Brief:
Locate the string "Sqrt" in the listing below. Copy every line where it is found.

···

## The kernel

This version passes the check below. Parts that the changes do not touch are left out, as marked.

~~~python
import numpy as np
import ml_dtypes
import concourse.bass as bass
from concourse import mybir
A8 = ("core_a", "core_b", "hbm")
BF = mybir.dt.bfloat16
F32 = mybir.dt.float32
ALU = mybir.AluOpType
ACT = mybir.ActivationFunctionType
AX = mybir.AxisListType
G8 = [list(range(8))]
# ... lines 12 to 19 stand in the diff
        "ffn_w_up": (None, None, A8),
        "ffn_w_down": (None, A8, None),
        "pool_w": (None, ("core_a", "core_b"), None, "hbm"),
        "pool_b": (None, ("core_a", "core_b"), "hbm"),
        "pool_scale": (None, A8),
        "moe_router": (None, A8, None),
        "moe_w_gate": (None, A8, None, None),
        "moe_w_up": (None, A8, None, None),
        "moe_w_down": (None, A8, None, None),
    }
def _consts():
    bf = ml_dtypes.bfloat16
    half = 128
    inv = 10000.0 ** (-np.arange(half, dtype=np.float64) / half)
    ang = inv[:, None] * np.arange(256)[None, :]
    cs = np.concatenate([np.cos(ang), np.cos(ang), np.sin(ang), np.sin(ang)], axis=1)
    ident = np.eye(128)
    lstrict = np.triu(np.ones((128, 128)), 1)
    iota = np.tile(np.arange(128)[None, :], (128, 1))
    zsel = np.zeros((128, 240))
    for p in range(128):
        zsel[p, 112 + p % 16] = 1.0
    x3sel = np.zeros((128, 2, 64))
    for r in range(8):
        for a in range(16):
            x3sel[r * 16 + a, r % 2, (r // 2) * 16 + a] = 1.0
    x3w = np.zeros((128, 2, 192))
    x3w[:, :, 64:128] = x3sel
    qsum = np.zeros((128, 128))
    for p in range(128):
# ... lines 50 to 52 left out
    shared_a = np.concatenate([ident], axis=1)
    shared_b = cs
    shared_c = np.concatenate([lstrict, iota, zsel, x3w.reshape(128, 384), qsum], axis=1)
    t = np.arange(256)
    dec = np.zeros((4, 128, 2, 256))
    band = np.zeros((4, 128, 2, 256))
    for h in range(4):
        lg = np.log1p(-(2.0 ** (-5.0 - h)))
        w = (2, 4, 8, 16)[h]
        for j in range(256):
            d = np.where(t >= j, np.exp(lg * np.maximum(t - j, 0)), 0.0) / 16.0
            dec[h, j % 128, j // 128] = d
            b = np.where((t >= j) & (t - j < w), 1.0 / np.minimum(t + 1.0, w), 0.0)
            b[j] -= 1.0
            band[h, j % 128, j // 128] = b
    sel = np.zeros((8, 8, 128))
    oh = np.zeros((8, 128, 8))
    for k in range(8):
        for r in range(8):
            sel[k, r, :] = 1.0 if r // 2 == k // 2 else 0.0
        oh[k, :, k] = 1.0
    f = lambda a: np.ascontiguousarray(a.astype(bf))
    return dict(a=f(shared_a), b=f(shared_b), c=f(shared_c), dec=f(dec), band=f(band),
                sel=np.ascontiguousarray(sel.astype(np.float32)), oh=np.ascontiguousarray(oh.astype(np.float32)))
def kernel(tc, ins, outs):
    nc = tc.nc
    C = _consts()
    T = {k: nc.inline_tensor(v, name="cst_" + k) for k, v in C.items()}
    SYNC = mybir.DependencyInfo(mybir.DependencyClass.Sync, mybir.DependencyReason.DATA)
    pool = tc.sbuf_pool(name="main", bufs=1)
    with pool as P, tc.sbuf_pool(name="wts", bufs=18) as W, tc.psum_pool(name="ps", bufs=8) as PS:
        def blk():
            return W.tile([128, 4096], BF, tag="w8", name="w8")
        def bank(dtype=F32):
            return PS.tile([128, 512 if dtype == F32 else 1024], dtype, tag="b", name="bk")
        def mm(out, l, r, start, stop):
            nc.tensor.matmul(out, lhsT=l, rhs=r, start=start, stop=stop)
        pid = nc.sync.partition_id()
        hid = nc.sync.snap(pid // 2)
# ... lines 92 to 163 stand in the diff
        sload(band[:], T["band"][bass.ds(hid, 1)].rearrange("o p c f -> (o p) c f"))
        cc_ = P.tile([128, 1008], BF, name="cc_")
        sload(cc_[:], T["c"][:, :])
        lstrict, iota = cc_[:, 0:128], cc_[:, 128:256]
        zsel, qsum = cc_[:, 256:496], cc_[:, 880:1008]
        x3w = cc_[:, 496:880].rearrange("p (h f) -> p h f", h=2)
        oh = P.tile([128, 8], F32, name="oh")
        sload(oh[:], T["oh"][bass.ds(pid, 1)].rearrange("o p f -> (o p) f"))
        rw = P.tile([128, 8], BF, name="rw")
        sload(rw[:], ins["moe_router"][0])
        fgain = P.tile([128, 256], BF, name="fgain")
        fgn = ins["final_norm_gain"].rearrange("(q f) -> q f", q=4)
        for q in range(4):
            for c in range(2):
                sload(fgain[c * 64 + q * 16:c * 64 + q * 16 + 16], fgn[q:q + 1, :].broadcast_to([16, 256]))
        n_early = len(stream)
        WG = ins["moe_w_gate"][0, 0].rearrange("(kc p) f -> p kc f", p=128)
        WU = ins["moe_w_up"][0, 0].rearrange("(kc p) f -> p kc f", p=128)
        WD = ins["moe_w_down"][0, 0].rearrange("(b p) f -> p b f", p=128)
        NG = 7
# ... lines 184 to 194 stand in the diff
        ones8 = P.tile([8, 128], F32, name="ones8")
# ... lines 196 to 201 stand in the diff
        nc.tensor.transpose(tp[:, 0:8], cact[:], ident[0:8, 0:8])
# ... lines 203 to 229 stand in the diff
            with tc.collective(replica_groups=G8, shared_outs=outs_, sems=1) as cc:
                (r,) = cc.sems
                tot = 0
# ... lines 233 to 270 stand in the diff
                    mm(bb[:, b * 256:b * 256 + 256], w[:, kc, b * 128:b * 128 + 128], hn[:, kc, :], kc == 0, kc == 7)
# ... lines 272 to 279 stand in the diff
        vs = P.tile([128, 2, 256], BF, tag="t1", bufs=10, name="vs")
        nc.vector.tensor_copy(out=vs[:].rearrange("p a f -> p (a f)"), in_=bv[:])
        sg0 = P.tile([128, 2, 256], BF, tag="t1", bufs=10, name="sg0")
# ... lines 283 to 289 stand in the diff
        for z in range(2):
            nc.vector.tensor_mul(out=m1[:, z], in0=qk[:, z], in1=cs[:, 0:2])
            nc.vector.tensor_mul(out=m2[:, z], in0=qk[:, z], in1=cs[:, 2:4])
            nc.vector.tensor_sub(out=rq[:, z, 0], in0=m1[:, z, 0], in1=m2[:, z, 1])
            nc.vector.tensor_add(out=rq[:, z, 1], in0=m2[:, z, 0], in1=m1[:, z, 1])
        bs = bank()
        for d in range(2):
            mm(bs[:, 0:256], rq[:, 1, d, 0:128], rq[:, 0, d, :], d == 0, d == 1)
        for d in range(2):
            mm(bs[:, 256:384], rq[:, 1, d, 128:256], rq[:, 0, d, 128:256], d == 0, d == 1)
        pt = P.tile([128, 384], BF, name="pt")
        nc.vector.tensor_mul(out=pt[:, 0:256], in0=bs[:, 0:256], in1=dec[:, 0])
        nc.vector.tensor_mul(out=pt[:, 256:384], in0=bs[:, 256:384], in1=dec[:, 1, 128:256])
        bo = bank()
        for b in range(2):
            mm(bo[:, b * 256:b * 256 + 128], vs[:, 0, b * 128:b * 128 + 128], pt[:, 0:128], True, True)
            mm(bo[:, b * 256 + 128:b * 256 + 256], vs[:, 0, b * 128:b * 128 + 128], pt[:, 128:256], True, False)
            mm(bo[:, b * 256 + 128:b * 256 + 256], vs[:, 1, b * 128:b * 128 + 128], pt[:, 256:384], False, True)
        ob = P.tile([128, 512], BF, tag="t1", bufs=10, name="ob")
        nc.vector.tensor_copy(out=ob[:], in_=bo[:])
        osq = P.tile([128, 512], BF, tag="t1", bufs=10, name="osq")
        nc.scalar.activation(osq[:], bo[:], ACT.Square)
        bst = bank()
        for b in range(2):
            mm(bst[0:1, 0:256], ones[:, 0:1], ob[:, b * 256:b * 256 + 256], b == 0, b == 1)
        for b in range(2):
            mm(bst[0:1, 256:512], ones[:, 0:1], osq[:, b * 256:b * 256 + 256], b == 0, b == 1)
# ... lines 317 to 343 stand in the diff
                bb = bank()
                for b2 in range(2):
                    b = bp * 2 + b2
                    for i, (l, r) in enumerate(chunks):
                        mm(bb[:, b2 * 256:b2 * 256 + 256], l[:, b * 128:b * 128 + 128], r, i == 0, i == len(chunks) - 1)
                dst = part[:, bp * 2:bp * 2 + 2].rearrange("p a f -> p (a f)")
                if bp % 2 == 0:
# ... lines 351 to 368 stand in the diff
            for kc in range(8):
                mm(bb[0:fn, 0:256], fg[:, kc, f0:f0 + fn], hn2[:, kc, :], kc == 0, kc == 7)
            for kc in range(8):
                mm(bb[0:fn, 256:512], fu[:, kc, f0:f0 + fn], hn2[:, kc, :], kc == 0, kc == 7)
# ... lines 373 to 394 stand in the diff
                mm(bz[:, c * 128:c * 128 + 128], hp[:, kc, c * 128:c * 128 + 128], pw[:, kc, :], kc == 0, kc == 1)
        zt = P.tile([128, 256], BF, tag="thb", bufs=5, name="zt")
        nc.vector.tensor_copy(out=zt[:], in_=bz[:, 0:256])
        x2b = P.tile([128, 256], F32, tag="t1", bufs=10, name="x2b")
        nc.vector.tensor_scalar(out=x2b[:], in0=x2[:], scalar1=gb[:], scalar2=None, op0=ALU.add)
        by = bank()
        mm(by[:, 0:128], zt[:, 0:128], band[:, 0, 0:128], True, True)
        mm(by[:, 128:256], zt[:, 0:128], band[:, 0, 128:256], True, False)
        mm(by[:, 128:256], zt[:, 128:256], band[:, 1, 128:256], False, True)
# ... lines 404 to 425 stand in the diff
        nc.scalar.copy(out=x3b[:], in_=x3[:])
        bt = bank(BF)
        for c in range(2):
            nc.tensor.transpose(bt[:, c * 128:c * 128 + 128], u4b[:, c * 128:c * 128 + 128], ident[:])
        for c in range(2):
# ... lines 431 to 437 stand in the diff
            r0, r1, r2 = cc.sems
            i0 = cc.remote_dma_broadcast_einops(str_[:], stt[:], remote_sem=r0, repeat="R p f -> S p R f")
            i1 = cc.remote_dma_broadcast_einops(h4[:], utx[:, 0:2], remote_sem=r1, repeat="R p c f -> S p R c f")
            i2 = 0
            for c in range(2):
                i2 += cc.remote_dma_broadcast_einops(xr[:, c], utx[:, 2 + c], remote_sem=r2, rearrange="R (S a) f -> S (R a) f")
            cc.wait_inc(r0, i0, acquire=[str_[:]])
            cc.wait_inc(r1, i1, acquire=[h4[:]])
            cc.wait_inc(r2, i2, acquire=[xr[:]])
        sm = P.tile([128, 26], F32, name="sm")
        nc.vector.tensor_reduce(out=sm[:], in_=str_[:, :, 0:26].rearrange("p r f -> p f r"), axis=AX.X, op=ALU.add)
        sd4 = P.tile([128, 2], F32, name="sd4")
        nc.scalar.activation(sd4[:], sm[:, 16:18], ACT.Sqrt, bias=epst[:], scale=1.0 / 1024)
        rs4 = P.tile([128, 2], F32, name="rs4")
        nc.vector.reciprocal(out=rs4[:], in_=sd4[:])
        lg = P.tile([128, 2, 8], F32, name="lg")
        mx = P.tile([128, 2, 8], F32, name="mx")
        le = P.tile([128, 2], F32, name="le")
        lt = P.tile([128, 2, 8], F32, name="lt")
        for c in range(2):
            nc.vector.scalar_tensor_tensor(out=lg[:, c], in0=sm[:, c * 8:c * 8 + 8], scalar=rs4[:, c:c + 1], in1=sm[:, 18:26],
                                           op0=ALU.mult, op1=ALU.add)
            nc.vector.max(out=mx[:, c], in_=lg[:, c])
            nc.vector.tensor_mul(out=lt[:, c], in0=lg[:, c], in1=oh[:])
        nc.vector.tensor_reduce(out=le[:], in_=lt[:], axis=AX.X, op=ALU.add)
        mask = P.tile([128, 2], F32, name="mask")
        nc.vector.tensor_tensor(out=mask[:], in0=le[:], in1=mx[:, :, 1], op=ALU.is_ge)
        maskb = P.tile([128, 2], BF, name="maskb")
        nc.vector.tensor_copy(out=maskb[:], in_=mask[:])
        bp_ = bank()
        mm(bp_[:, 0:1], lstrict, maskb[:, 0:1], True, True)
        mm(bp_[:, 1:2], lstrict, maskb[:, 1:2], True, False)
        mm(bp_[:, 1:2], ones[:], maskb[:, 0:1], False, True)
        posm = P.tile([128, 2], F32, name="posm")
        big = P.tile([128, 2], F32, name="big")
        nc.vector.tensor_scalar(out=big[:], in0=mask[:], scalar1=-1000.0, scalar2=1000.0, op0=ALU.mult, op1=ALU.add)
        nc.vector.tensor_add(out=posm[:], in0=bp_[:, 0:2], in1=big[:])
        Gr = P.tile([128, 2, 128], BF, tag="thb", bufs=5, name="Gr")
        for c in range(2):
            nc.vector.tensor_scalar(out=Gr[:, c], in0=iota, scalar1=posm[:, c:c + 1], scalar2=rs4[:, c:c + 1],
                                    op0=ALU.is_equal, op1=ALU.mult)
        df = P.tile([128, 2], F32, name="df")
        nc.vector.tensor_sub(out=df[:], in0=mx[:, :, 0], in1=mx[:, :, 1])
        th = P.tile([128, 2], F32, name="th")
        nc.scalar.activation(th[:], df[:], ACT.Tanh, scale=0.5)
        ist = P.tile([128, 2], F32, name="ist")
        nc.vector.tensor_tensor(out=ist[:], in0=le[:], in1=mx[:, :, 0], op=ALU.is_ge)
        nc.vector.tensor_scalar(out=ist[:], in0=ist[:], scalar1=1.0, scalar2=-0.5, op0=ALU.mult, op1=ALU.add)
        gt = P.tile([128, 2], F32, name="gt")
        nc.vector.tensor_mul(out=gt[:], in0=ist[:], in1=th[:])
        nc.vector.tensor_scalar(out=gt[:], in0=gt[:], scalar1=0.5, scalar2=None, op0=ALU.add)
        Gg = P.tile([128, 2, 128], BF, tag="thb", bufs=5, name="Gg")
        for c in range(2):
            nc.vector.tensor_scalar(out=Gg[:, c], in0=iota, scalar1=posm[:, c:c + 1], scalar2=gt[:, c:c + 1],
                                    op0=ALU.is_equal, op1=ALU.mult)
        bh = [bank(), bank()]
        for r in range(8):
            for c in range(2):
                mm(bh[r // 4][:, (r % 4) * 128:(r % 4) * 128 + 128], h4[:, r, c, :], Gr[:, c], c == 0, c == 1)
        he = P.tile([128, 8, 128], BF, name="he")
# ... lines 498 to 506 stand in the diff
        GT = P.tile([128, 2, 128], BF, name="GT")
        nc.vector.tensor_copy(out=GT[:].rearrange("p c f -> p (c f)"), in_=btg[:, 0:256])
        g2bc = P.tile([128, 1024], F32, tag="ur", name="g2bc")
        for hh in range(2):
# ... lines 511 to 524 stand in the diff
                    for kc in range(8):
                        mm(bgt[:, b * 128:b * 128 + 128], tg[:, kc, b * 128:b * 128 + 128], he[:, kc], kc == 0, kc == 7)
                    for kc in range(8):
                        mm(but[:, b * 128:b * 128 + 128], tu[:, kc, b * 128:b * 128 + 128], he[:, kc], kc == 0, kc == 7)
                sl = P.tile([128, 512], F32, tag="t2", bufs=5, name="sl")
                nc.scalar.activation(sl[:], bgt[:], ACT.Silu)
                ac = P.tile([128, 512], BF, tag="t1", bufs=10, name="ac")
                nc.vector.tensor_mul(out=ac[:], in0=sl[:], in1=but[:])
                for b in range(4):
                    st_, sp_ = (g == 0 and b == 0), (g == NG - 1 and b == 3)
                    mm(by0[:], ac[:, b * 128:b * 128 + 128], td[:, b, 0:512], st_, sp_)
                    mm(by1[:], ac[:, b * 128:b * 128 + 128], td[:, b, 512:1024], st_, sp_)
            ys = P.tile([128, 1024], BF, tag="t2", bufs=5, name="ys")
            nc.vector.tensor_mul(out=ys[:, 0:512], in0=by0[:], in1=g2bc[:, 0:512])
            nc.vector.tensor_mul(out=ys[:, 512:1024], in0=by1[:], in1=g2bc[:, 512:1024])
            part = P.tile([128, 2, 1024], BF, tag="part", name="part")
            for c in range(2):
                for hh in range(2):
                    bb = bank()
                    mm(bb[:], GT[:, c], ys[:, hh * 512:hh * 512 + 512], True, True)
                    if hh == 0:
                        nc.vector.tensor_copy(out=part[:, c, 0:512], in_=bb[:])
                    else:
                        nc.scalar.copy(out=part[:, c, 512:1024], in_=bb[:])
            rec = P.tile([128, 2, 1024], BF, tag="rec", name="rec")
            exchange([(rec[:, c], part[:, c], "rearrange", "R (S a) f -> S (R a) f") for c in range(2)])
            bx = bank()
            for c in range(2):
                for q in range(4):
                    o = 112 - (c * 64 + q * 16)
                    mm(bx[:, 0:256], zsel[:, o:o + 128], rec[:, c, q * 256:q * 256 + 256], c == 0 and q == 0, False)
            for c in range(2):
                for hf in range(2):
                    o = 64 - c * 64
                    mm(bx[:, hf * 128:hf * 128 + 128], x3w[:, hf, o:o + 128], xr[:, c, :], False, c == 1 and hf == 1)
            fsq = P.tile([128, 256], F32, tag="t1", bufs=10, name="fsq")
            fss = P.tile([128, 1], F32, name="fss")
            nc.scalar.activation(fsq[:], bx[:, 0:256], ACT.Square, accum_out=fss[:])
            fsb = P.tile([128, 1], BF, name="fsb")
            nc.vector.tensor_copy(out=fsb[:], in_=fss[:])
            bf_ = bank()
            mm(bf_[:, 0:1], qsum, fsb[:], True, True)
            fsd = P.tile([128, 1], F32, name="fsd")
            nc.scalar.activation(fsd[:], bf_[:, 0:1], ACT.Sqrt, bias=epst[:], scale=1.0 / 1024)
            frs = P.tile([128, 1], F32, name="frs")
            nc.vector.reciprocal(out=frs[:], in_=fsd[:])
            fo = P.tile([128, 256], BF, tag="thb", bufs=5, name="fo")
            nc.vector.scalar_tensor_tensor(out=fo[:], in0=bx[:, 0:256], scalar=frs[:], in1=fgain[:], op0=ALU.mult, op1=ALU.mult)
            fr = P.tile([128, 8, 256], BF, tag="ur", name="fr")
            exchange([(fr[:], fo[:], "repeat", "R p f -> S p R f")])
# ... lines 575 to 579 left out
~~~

···

Task output:
        nc.scalar.activation(sd4[:], sm[:, 16:18], ACT.Sqrt, bias=epst[:], scale=1.0 / 1024)
            nc.scalar.activation(fsd[:], bf_[:, 0:1], ACT.Sqrt, bias=epst[:], scale=1.0 / 1024)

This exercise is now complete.